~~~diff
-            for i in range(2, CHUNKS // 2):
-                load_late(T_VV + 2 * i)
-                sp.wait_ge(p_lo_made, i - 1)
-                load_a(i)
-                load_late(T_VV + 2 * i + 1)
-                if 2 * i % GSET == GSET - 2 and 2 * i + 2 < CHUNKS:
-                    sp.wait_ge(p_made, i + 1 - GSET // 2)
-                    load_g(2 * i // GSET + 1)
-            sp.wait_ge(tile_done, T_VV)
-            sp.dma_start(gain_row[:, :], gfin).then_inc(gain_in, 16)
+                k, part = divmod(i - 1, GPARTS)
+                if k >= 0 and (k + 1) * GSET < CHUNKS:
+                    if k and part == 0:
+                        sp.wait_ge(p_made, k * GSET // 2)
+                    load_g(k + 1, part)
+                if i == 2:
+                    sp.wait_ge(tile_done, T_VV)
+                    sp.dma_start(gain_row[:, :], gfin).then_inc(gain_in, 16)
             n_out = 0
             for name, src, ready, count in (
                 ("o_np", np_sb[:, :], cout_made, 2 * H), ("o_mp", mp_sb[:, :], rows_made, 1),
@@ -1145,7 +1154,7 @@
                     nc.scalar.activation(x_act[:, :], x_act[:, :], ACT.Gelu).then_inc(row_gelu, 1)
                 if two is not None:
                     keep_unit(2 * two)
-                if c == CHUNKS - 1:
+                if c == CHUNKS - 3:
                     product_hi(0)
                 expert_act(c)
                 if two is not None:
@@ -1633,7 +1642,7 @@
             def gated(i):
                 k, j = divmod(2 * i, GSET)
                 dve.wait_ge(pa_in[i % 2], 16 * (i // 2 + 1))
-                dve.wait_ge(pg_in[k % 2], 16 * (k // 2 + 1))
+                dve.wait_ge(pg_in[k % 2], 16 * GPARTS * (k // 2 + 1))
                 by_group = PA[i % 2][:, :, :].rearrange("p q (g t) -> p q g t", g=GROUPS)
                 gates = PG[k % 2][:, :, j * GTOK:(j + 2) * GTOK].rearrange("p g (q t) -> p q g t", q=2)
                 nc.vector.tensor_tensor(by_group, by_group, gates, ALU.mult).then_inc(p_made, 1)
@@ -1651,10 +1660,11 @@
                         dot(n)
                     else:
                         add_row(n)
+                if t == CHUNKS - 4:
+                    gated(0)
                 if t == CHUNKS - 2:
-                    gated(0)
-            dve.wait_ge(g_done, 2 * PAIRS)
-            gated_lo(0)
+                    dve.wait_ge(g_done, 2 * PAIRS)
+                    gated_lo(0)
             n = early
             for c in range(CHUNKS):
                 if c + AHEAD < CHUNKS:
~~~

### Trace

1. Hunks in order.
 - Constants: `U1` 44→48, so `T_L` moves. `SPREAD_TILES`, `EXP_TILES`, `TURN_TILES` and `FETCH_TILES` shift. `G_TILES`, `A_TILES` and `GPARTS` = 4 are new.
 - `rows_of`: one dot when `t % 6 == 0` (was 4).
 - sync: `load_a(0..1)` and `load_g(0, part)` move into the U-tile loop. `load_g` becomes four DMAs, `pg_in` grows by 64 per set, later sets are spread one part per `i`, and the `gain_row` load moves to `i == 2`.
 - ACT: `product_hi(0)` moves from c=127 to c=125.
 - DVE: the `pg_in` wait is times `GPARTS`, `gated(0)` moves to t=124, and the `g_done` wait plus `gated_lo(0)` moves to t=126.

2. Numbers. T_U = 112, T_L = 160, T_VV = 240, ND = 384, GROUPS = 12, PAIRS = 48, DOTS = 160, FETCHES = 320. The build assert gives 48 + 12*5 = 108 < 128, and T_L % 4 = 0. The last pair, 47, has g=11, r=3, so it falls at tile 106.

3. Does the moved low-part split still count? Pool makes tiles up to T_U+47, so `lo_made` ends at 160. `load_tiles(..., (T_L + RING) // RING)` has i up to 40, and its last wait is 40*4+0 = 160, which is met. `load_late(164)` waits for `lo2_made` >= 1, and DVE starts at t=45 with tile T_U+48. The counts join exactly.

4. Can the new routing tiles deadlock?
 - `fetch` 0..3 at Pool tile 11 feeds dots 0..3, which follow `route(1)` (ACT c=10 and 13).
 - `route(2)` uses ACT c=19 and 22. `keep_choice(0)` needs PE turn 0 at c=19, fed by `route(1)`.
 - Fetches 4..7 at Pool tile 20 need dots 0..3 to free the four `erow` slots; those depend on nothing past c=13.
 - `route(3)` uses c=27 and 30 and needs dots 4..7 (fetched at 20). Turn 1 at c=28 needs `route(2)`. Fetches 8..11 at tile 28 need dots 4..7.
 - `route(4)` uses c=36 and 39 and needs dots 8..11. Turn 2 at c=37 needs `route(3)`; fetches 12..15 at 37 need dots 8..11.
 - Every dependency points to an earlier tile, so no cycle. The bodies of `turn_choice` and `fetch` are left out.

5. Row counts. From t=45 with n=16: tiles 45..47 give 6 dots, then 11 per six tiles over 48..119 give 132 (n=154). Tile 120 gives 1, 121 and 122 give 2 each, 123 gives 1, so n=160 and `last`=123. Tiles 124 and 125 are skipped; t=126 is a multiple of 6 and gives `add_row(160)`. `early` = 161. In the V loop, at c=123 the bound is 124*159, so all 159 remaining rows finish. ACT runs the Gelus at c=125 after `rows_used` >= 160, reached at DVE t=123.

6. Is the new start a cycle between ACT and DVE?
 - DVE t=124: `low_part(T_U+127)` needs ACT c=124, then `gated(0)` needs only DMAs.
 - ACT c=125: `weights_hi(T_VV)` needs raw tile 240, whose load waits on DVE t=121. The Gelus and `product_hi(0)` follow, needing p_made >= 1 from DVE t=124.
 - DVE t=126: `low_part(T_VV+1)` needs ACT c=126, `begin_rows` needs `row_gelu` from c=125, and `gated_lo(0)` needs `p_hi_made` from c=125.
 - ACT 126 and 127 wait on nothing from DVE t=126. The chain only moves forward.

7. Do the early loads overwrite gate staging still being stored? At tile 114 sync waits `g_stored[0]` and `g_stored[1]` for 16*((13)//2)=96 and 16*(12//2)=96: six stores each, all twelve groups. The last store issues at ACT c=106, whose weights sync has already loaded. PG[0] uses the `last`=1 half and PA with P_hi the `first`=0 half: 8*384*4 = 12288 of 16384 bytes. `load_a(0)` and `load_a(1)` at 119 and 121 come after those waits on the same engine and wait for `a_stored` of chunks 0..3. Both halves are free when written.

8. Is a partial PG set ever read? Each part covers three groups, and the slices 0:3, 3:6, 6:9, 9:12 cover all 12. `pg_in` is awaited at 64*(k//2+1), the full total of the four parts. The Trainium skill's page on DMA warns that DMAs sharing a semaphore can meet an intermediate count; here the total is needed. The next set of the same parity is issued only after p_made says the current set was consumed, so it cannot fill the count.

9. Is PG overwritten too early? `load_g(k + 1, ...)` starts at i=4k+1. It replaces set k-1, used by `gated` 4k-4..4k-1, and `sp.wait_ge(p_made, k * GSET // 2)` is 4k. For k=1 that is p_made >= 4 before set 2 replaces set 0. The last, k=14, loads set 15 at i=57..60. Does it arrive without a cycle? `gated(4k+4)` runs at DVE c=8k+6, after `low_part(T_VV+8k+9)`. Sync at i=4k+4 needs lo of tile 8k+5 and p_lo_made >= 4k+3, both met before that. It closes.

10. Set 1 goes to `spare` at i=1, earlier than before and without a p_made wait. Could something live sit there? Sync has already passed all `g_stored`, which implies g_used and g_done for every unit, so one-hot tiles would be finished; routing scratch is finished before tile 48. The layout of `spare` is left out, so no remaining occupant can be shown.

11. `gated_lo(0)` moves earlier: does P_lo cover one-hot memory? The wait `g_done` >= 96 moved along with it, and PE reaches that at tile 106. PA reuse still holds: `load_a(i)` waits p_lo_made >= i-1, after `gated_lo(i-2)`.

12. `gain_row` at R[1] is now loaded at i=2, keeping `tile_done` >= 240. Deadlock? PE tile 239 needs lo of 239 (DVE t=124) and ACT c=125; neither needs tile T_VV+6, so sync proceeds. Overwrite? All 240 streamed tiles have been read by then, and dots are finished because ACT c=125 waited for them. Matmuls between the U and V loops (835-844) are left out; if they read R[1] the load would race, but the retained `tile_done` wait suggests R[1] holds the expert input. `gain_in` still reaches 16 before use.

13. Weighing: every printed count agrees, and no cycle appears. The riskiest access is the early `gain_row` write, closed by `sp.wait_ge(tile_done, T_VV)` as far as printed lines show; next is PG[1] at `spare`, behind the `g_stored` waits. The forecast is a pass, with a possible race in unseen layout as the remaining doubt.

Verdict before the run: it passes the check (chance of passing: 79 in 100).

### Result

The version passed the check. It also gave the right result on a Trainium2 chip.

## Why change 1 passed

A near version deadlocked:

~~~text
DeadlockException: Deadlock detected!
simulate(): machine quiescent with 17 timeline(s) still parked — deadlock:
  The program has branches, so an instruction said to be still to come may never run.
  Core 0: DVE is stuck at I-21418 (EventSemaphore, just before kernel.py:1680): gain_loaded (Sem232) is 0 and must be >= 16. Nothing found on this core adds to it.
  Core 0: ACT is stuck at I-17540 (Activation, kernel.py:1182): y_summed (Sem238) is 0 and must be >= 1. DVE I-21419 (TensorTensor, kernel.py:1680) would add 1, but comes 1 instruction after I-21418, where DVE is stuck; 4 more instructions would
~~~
--*--
PROBLEM. Among the records above, only the lines between the line holding "from c=125, and" and the line holding "- ACT 126 and", inclusive, are to be output, exactly as written.

REPLY TO THE TASK.
 - DVE t=126: `low_part(T_VV+1)` needs ACT c=126, `begin_rows` needs `row_gelu` from c=125, and `gated_lo(0)` needs `p_hi_made` from c=125.
 - ACT 126 and 127 wait on nothing from DVE t=126. The chain only moves forward.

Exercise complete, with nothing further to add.